● Work order
Check the records below line by line for the string "medians". Give the number of lines that contain it and nothing else.

══════════

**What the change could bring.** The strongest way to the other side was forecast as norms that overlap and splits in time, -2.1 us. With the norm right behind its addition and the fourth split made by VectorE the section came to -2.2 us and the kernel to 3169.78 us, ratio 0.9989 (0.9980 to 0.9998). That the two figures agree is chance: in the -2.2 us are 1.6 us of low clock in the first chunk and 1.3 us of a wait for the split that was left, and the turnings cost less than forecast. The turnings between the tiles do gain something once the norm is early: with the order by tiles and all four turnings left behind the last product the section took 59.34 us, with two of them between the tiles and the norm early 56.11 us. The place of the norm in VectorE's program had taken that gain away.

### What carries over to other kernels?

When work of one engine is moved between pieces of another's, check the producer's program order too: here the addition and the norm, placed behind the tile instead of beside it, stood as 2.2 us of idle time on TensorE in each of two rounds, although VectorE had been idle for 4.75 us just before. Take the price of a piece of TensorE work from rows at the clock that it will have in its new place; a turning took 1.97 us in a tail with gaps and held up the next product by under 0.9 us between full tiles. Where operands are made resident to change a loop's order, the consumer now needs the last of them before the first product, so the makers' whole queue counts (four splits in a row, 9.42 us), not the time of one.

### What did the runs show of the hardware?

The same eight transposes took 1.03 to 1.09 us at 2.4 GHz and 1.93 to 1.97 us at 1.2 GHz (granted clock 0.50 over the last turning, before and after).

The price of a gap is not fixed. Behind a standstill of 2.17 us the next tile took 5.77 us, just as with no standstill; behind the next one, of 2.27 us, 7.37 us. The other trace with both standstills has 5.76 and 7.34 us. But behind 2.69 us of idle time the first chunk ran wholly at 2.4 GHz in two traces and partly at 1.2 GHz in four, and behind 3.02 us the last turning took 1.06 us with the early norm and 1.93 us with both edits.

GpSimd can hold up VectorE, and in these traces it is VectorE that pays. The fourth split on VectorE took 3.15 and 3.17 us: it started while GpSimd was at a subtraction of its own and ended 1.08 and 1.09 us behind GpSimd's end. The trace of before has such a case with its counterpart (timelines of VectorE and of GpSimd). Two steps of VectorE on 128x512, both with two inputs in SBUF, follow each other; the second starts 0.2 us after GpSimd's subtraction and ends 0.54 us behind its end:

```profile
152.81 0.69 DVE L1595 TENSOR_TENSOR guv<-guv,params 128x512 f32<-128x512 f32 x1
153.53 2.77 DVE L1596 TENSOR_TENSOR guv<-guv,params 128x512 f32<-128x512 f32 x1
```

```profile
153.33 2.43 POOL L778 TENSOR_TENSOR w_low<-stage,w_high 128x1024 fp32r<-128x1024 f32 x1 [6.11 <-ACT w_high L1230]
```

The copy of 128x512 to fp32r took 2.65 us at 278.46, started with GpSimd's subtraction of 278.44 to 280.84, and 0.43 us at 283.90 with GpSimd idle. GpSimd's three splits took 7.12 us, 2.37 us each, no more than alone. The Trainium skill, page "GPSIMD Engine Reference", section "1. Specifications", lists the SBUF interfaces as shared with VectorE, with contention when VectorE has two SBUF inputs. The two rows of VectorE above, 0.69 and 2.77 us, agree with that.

══════════

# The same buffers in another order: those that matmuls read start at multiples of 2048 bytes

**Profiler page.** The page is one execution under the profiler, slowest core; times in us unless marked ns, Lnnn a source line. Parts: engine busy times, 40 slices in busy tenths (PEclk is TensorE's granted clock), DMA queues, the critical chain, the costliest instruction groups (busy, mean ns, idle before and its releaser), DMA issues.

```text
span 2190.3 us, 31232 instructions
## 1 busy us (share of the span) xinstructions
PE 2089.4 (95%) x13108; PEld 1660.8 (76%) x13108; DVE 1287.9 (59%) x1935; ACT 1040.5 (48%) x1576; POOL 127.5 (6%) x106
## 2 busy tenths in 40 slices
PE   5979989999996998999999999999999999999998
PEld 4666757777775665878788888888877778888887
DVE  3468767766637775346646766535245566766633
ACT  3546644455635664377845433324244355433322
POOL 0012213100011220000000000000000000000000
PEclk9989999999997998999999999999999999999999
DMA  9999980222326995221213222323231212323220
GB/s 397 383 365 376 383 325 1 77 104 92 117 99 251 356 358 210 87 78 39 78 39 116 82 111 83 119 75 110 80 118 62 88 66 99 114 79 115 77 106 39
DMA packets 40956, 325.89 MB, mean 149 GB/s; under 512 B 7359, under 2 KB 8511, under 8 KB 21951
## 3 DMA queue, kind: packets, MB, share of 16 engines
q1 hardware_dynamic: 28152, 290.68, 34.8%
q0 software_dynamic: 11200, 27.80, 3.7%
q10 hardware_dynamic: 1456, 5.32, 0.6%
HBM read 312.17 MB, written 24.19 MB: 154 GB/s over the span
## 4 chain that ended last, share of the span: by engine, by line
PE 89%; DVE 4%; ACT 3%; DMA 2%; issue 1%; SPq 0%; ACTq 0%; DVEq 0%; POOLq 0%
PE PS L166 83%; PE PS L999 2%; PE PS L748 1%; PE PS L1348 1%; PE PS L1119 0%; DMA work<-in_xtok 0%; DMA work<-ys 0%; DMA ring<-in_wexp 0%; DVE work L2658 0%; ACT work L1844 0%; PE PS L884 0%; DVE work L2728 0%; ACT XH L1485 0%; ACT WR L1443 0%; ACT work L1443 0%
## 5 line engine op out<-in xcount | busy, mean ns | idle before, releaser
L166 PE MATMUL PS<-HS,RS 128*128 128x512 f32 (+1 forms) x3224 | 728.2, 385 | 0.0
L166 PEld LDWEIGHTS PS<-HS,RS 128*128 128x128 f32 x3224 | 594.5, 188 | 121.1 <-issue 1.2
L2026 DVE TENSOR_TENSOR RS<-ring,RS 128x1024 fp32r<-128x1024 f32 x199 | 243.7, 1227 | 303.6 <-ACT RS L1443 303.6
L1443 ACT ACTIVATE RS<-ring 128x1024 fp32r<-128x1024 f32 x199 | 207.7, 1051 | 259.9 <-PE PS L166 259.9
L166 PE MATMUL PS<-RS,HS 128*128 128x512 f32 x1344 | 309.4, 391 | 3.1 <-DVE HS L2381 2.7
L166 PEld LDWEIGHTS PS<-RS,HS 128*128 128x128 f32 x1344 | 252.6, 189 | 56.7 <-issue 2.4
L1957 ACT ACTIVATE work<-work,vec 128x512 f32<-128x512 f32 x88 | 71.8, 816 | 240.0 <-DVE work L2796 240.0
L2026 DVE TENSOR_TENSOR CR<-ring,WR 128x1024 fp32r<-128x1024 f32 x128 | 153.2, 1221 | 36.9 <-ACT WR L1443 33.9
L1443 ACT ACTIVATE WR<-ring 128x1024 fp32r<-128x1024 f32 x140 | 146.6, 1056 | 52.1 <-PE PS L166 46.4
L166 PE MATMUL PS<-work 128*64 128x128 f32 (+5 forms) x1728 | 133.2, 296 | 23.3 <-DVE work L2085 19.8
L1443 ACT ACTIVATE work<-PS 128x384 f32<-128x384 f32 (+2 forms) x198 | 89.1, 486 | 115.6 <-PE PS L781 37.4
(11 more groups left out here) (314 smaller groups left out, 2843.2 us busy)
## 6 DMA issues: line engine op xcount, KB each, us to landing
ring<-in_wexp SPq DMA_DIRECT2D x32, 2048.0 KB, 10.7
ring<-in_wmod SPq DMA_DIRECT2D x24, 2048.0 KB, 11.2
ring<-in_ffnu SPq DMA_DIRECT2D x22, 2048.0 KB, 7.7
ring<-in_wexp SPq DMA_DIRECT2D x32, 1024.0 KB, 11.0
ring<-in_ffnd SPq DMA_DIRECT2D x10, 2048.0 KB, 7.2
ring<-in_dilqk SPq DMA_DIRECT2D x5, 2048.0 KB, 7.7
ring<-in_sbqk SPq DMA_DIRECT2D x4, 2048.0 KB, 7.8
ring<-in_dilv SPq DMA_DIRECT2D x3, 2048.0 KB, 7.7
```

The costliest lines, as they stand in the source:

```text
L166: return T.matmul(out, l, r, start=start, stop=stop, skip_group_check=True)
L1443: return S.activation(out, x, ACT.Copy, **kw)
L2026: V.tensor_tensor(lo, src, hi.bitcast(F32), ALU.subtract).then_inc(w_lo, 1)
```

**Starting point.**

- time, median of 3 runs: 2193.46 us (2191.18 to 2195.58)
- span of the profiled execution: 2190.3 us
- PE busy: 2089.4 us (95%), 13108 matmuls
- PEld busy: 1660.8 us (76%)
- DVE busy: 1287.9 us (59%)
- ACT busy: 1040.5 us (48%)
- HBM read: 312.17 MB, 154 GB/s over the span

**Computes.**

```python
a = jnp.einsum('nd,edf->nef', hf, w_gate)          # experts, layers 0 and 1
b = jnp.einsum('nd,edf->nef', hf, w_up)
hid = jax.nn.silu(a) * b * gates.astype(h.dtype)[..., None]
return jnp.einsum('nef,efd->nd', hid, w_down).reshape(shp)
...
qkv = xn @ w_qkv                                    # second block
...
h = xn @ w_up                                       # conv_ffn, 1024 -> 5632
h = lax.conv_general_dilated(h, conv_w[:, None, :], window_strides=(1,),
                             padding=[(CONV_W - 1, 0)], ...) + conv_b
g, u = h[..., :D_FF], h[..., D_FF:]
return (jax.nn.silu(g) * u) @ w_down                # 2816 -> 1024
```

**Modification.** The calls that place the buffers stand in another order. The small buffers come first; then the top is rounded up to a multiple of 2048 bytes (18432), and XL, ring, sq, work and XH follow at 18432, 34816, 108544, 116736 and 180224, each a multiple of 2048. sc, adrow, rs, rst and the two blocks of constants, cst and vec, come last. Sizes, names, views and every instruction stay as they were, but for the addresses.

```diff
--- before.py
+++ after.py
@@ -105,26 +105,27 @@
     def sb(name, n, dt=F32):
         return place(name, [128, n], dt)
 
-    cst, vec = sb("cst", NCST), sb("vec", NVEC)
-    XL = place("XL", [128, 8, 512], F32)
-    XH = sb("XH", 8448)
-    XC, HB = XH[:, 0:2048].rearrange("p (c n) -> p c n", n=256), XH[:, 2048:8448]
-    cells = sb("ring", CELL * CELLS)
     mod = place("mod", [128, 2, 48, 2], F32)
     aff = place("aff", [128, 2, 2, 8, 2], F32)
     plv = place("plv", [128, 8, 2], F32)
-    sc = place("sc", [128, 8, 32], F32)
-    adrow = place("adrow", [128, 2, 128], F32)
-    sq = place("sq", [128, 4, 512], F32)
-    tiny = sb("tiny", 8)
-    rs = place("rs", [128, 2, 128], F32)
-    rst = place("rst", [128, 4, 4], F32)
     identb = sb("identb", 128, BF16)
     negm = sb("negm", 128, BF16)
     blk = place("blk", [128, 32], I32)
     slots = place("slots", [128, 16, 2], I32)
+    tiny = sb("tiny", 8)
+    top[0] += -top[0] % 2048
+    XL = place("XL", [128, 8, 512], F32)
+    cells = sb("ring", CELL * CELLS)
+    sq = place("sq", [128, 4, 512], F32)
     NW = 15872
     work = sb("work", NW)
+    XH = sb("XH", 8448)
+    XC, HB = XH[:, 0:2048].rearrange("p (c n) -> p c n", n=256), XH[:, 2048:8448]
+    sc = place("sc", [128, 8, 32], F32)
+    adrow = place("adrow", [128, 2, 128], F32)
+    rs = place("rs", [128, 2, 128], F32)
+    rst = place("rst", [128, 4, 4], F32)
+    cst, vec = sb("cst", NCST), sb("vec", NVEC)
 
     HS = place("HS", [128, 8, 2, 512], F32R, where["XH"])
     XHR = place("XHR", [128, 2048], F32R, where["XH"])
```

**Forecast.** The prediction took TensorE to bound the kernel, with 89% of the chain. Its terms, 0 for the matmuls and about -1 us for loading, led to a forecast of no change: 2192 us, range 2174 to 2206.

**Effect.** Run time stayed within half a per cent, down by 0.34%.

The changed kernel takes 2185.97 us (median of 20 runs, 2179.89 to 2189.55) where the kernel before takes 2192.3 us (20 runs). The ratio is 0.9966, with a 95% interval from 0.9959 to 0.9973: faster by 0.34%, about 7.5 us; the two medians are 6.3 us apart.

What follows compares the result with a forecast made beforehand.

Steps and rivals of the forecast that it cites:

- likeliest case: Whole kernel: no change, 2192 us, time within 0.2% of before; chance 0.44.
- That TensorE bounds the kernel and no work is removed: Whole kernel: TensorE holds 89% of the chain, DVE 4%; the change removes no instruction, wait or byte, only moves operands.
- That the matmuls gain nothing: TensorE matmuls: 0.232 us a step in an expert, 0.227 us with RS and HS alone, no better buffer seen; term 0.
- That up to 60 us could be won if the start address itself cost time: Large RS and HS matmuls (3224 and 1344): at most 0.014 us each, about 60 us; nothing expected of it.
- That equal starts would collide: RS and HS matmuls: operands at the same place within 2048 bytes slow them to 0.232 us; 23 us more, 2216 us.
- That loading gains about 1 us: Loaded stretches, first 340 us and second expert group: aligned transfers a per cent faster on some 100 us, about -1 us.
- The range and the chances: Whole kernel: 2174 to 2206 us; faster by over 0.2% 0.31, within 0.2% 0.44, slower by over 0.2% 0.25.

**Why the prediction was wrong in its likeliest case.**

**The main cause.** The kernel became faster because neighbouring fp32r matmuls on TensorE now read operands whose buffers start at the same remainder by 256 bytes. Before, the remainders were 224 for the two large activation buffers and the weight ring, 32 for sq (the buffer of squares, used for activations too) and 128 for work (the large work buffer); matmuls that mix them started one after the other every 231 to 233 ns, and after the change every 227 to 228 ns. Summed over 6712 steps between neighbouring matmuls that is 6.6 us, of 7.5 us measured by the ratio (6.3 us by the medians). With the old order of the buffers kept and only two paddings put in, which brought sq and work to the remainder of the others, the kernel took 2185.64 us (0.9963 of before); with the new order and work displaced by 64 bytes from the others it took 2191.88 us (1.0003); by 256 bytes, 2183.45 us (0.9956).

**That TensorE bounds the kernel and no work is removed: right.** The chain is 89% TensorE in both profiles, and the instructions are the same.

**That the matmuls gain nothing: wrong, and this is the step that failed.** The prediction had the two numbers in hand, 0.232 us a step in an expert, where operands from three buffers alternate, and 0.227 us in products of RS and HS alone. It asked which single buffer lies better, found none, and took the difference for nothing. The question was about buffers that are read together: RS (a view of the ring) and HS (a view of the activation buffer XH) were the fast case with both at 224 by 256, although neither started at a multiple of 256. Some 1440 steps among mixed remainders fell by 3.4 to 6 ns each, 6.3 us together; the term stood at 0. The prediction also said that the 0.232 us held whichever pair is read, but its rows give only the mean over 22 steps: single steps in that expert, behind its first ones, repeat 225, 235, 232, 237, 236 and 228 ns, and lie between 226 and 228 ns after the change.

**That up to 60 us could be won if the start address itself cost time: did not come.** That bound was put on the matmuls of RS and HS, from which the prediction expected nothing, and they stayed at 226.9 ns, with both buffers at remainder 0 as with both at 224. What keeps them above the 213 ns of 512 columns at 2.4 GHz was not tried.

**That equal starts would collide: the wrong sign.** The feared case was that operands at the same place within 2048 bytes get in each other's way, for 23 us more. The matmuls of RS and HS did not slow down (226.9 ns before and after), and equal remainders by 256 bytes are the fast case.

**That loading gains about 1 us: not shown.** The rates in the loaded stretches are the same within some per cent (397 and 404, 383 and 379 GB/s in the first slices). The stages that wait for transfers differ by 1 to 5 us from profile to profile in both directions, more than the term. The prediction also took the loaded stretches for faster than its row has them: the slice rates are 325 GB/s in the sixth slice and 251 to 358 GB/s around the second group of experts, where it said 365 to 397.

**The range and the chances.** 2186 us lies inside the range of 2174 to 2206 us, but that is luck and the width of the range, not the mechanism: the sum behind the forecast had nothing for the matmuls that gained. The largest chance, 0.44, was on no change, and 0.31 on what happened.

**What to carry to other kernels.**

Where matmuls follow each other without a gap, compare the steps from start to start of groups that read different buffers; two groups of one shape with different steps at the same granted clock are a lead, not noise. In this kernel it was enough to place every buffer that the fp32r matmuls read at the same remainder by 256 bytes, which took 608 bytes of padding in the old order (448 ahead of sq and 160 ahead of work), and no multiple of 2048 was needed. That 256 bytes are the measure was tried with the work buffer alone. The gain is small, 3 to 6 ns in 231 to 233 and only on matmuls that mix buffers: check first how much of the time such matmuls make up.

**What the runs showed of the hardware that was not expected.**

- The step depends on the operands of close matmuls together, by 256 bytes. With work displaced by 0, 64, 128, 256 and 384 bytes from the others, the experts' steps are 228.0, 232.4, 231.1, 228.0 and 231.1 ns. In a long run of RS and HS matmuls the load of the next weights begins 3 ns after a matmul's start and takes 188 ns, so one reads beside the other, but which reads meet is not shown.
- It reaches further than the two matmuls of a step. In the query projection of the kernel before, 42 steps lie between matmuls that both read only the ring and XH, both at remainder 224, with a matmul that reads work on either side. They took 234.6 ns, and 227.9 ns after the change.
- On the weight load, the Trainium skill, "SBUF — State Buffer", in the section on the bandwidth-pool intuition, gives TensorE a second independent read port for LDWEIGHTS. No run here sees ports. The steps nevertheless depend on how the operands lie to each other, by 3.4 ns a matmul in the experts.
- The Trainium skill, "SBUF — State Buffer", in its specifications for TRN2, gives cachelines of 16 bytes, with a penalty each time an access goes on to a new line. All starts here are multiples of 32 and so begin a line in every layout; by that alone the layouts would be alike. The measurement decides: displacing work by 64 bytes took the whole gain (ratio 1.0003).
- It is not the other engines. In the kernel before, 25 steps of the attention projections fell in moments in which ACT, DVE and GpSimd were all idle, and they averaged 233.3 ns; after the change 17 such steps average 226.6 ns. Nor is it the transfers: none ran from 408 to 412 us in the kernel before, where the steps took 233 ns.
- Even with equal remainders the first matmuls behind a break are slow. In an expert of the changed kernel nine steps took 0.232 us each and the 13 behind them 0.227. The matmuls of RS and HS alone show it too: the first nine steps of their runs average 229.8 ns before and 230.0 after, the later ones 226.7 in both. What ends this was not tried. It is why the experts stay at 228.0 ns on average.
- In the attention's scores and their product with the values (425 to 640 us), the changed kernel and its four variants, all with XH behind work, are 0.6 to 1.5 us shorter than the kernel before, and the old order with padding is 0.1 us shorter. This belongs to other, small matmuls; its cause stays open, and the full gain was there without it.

══════════

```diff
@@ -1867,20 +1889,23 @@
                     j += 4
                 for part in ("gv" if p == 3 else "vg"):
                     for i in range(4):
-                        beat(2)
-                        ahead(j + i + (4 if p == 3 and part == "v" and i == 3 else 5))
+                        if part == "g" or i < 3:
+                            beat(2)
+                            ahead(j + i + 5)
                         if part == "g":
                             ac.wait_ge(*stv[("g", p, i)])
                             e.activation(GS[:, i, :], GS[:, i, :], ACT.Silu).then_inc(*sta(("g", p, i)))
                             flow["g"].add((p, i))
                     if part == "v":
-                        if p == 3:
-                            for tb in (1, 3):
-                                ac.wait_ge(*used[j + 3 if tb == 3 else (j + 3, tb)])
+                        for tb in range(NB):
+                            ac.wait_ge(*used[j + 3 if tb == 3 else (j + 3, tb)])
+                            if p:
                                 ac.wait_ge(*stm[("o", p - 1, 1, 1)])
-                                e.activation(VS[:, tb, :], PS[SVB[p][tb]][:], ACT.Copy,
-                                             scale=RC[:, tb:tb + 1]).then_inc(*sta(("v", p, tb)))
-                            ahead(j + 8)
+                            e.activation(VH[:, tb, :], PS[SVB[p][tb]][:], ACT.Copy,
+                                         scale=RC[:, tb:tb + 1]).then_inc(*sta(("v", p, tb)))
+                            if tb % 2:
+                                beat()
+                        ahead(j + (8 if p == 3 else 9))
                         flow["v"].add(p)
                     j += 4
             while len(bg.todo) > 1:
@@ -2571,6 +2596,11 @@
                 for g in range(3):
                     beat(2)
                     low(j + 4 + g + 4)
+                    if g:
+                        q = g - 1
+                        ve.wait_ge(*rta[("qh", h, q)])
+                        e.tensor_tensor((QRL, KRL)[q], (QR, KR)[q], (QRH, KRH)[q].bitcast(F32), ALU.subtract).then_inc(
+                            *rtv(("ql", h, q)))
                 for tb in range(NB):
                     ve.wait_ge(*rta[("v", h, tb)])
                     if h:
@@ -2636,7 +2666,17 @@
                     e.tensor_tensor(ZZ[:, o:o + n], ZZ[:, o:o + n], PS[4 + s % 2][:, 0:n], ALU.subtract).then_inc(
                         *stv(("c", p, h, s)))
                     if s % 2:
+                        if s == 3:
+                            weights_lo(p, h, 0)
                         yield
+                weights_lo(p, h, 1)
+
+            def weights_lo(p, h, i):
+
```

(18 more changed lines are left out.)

══════════

● Exercise answer
2